───── Material for this exercise

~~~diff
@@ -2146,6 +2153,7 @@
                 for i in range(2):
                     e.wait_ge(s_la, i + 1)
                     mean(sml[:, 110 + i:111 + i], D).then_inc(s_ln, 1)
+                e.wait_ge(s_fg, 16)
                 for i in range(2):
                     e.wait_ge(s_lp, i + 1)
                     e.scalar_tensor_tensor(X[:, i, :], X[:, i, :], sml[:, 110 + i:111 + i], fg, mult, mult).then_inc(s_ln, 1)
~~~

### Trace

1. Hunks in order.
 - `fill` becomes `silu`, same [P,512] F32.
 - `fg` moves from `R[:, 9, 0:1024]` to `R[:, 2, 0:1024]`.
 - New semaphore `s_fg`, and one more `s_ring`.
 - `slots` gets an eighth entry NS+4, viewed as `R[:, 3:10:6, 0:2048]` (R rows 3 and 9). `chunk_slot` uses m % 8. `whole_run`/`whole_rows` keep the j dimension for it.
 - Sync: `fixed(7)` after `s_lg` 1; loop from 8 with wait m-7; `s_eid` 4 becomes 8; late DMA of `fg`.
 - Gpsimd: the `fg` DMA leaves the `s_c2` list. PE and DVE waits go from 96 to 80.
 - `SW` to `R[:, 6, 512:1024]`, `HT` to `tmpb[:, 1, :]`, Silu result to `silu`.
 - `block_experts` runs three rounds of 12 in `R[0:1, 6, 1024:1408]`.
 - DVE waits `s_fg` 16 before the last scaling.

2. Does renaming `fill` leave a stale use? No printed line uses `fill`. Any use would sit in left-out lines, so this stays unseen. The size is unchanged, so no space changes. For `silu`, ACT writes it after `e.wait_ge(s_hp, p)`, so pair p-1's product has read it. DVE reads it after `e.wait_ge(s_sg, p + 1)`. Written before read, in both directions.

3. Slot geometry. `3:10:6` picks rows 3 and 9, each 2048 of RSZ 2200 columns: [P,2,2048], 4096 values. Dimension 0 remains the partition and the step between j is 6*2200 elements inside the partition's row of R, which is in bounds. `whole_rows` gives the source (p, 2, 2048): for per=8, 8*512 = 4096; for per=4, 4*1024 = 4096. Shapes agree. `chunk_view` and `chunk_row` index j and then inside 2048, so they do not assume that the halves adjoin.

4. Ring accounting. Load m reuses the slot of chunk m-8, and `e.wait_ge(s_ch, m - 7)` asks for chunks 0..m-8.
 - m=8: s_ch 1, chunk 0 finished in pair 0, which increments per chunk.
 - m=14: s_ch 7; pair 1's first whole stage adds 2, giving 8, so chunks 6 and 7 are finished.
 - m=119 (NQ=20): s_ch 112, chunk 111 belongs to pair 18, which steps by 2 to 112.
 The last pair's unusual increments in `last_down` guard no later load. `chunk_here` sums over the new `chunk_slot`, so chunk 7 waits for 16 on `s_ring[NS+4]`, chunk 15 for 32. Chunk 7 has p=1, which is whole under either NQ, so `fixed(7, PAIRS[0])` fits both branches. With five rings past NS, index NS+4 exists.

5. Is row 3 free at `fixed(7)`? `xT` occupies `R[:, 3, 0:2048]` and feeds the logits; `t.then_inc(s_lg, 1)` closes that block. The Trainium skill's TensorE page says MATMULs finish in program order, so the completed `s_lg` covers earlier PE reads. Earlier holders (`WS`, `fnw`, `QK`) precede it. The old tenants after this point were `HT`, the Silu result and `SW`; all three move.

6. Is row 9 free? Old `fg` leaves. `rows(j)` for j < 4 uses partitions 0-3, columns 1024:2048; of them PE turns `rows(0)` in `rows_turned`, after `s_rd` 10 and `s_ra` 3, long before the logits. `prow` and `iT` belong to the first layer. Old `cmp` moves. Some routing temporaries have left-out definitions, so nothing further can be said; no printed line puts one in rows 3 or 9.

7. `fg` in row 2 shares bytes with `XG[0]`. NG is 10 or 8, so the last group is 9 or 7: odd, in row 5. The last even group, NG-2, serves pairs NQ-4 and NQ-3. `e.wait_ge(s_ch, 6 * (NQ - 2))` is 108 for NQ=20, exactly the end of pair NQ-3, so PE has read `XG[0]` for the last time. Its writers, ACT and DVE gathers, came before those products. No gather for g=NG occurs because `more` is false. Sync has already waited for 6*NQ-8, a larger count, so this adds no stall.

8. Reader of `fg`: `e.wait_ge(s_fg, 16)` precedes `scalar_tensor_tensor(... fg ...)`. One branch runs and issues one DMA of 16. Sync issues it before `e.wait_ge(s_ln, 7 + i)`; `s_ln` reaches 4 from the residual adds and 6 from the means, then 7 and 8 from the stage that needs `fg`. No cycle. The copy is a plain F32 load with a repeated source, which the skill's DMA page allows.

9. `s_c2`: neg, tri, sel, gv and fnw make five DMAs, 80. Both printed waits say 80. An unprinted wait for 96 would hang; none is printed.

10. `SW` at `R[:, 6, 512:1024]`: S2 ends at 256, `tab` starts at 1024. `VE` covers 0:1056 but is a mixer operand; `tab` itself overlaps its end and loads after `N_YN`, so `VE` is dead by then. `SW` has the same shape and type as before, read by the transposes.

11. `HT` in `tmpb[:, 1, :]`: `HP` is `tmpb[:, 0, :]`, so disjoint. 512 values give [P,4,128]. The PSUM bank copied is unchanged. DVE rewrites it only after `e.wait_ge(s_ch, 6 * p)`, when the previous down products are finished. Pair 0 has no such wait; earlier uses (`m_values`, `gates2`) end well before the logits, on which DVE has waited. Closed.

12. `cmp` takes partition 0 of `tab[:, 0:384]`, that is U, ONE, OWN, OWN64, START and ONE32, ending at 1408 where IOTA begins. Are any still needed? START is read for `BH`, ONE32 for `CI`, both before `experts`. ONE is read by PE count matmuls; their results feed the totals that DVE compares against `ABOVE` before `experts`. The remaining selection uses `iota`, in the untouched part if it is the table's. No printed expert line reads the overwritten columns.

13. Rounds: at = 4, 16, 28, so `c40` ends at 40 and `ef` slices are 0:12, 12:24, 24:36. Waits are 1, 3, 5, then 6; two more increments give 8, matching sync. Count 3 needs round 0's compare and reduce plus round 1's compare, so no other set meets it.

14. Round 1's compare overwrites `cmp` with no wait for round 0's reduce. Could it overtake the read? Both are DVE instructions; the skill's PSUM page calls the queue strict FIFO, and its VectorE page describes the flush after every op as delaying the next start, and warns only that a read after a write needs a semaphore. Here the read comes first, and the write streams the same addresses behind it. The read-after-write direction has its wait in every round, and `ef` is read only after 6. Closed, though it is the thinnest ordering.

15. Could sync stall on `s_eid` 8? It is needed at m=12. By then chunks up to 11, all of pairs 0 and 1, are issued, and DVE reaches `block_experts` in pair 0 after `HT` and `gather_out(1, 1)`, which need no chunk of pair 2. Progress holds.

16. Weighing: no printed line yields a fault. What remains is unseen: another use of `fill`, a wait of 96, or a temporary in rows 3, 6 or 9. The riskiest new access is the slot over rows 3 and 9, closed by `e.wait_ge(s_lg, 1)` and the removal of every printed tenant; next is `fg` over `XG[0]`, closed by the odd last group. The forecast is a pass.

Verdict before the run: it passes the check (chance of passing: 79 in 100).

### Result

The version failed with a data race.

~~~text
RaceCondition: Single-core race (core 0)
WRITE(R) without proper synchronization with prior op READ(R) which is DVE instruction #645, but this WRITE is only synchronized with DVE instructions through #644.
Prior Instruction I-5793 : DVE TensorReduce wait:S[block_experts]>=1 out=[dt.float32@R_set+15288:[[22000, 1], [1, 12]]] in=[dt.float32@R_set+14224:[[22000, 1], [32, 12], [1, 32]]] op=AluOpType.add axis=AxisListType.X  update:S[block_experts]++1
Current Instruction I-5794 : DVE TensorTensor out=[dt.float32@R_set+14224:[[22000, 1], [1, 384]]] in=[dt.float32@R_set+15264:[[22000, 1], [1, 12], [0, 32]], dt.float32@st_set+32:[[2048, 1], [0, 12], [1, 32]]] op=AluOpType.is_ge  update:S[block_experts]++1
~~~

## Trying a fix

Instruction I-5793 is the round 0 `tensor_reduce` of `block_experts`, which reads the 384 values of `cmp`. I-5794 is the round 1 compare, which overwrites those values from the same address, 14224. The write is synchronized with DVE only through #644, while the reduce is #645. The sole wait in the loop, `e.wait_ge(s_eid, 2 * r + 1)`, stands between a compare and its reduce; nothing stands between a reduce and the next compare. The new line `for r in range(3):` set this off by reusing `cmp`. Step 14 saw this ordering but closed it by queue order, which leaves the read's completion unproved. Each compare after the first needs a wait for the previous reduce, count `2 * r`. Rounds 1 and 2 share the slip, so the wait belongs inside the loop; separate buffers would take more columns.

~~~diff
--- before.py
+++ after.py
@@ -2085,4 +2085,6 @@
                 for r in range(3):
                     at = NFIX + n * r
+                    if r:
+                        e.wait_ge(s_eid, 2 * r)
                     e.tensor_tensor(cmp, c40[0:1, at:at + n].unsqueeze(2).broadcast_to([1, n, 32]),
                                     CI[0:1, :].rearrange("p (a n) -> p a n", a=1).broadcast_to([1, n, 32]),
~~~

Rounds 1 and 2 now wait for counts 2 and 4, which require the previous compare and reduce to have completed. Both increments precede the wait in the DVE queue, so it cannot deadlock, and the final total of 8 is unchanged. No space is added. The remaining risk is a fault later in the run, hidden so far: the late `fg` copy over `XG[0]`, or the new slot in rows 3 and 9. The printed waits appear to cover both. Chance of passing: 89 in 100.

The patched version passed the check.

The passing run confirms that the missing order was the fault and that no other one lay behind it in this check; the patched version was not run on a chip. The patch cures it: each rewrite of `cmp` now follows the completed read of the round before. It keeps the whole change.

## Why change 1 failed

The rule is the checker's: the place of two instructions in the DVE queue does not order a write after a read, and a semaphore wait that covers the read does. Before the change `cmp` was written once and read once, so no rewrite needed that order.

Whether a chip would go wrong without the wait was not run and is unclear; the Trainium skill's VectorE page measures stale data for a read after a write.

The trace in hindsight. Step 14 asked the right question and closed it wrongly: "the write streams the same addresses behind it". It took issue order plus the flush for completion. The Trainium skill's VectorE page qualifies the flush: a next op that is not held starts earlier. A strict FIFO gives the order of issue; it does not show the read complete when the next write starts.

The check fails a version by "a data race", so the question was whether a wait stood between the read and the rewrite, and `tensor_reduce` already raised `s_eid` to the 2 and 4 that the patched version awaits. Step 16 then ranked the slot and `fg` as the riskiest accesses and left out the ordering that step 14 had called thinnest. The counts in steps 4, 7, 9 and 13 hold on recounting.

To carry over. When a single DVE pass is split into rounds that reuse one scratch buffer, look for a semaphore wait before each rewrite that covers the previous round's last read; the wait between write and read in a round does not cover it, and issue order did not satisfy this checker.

──────────

**Problem requirements:** Search the listing above for the lines with "same [P,512] F32." and "- New semaphore", then output those lines and all lines between them exactly.

**Exercise result:**
 - `fill` becomes `silu`, same [P,512] F32.
 - `fg` moves from `R[:, 9, 0:1024]` to `R[:, 2, 0:1024]`.
 - New semaphore `s_fg`, and one more `s_ring`.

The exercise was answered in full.